##### Records supplied #####

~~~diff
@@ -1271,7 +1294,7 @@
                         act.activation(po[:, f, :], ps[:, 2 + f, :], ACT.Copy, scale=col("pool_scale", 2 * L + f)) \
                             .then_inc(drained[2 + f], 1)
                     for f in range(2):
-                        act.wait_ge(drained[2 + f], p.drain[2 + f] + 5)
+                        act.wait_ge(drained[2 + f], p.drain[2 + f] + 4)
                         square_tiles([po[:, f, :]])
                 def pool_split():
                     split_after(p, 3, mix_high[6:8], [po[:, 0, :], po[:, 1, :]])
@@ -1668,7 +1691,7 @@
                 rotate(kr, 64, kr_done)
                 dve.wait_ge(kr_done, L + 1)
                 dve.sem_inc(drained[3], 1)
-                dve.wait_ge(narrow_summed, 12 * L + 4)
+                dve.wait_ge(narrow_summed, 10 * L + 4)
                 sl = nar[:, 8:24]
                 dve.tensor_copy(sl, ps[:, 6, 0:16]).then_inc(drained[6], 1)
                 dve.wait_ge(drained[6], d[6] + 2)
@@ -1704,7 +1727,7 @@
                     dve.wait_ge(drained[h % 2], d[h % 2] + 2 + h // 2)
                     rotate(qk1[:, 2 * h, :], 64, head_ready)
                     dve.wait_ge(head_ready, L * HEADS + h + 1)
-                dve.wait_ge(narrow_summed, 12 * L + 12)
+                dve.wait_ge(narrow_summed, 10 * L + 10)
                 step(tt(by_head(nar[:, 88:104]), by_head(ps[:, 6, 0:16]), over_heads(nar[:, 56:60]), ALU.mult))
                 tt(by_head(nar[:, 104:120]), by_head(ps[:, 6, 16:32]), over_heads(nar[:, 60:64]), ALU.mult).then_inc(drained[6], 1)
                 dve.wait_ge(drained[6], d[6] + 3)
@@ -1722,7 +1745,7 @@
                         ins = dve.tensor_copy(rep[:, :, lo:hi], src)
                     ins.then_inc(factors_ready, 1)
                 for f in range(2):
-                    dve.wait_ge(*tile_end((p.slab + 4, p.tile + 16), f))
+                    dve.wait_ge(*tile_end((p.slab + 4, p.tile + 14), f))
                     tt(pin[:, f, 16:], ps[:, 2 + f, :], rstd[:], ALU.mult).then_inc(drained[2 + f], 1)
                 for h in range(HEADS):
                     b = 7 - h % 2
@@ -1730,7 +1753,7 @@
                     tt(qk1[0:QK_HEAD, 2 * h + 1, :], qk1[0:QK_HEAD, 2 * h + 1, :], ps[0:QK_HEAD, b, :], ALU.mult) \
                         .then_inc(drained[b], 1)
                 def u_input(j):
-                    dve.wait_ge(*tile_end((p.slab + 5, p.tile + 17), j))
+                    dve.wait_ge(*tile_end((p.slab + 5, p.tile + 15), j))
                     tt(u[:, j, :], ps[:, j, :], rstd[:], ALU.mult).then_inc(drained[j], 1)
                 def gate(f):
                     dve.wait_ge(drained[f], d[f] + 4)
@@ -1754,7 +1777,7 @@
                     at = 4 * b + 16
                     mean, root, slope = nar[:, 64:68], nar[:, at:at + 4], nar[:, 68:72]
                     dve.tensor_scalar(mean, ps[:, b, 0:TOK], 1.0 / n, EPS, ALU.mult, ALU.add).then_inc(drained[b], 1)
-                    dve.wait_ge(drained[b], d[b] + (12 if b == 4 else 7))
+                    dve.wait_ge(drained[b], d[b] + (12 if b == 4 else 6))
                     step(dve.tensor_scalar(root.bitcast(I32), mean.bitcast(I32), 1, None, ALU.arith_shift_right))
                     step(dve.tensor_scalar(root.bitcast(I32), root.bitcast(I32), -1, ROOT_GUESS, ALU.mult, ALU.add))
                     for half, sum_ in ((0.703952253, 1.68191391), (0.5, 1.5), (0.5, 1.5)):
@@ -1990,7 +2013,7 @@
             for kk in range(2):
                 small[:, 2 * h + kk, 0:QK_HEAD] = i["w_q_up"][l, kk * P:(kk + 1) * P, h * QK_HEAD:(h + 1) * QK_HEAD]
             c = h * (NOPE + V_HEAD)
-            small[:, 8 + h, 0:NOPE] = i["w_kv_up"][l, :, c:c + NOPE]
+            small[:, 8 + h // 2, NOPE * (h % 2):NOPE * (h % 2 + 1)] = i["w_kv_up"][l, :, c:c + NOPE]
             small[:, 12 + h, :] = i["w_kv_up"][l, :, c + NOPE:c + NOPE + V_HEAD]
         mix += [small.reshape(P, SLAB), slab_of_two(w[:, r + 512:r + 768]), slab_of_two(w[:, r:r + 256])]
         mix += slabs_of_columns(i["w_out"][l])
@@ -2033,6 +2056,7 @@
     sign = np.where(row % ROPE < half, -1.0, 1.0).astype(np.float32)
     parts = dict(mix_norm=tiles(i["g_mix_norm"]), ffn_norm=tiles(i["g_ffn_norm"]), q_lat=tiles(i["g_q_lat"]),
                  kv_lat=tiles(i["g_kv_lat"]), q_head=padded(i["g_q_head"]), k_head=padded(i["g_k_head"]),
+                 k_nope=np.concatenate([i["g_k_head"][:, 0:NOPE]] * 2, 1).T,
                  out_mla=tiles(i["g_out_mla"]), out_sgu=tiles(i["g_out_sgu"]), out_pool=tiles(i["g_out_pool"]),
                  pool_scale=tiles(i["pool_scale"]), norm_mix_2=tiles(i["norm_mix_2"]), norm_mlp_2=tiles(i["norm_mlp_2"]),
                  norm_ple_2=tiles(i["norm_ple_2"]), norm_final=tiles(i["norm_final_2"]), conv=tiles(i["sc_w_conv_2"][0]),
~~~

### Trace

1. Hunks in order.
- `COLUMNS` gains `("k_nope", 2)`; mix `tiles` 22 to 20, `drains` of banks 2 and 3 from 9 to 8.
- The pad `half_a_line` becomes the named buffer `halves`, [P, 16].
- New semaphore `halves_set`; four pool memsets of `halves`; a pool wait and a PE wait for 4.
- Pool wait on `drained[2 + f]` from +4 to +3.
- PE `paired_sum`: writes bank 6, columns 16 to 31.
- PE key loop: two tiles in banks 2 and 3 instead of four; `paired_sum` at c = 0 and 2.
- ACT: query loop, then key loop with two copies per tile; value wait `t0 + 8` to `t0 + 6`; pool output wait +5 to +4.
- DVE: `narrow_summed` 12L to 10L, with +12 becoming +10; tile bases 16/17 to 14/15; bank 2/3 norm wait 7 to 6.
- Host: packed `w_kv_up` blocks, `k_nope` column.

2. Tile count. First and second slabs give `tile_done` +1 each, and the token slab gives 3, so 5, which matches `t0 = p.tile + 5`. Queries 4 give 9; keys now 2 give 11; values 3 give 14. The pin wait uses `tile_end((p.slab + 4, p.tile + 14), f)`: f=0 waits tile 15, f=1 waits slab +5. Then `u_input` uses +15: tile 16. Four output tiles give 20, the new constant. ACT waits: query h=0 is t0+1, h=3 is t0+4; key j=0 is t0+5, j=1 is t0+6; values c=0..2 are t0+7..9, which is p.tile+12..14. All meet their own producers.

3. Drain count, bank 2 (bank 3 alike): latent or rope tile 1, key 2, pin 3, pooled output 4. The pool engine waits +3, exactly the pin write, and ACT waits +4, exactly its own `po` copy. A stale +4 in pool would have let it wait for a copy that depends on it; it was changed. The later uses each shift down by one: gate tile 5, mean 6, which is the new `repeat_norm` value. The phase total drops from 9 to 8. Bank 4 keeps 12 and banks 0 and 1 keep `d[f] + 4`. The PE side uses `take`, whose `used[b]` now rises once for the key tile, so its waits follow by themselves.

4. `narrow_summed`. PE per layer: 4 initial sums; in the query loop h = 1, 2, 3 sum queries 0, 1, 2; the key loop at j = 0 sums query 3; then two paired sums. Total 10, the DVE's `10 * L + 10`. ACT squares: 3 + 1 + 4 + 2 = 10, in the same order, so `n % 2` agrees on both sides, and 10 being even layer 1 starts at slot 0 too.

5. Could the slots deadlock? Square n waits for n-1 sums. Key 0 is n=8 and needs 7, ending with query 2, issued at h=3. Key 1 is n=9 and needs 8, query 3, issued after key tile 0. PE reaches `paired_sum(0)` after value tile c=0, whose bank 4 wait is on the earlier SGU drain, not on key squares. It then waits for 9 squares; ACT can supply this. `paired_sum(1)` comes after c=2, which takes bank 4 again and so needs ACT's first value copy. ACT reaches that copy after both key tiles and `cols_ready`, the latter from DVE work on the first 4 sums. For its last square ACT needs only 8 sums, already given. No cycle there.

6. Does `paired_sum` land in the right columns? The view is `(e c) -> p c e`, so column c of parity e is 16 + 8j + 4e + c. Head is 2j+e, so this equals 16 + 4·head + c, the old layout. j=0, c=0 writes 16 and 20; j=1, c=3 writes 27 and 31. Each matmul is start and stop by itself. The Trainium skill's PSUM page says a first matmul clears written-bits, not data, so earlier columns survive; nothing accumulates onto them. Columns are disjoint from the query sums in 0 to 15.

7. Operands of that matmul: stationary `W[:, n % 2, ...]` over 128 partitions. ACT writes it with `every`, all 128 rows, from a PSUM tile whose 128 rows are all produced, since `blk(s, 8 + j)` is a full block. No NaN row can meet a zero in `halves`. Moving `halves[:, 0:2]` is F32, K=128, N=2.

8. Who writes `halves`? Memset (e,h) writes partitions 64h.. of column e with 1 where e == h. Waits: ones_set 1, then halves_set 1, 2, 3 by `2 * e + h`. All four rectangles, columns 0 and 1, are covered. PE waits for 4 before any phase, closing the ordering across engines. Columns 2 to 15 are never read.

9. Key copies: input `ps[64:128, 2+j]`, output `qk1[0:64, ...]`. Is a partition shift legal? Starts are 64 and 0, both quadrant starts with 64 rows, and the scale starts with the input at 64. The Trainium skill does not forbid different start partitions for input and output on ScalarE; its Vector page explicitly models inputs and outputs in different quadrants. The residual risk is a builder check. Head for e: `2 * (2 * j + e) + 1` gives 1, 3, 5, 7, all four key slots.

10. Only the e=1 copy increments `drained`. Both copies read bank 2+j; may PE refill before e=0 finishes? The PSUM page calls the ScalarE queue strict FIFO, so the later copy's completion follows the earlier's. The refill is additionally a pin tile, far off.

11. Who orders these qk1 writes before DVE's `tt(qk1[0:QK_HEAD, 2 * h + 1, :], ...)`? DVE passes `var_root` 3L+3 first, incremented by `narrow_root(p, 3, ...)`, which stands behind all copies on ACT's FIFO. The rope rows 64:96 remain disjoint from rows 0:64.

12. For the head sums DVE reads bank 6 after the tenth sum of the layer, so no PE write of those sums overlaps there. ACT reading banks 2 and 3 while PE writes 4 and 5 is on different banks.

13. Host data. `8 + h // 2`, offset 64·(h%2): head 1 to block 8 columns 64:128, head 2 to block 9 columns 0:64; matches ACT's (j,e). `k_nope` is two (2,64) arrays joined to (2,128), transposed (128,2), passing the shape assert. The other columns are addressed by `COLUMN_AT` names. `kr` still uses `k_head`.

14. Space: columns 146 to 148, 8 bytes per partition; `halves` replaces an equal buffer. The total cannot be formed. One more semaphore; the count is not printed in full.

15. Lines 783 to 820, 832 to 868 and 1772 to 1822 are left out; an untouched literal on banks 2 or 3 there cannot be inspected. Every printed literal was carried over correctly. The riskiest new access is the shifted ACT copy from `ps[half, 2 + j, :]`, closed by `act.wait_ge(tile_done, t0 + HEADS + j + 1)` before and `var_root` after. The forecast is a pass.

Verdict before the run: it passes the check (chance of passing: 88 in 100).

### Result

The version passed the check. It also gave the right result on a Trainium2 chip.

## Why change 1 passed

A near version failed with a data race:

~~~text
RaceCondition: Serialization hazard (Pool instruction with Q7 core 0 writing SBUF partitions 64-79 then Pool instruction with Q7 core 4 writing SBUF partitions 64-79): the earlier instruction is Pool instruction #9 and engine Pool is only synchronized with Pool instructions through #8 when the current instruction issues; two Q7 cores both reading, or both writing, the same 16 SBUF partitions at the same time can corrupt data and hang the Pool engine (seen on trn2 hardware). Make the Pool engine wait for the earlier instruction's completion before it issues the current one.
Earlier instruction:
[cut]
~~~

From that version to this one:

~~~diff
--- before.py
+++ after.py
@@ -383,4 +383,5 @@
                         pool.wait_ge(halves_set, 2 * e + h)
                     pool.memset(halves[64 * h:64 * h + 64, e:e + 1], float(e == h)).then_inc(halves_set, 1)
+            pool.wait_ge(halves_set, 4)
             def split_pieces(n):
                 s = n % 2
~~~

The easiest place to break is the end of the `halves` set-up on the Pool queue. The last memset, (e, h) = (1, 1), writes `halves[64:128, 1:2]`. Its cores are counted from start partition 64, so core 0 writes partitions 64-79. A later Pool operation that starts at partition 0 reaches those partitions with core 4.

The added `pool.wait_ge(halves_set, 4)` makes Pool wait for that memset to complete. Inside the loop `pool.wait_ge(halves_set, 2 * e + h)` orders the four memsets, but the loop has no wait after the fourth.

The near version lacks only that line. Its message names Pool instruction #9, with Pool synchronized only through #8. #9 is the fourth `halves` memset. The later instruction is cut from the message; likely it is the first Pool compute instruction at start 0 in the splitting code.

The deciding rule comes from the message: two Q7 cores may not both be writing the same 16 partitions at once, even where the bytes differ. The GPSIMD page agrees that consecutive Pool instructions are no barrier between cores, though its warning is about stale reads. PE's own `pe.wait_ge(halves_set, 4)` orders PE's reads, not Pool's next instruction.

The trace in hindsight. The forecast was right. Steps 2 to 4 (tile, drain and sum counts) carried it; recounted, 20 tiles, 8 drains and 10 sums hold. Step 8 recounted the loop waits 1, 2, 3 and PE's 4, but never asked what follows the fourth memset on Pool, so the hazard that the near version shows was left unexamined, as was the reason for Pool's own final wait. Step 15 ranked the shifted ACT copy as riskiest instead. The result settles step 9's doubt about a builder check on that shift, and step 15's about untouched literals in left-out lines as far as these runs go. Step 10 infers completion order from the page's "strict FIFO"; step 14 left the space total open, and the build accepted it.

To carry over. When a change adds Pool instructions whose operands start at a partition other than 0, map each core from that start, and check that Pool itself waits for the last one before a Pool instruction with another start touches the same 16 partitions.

#####

Exercise:
Extract from the records above the lines from the one containing "becomes the named" to the one containing "- Host: packed", both lines included, exactly as they appear and with nothing else.

Answer to the problem:
- The pad `half_a_line` becomes the named buffer `halves`, [P, 16].
- New semaphore `halves_set`; four pool memsets of `halves`; a pool wait and a PE wait for 4.
- Pool wait on `drained[2 + f]` from +4 to +3.
- PE `paired_sum`: writes bank 6, columns 16 to 31.
- PE key loop: two tiles in banks 2 and 3 instead of four; `paired_sum` at c = 0 and 2.
- ACT: query loop, then key loop with two copies per tile; value wait `t0 + 8` to `t0 + 6`; pool output wait +5 to +4.
- DVE: `narrow_summed` 12L to 10L, with +12 becoming +10; tile bases 16/17 to 14/15; bank 2/3 norm wait 7 to 6.
- Host: packed `w_kv_up` blocks, `k_nope` column.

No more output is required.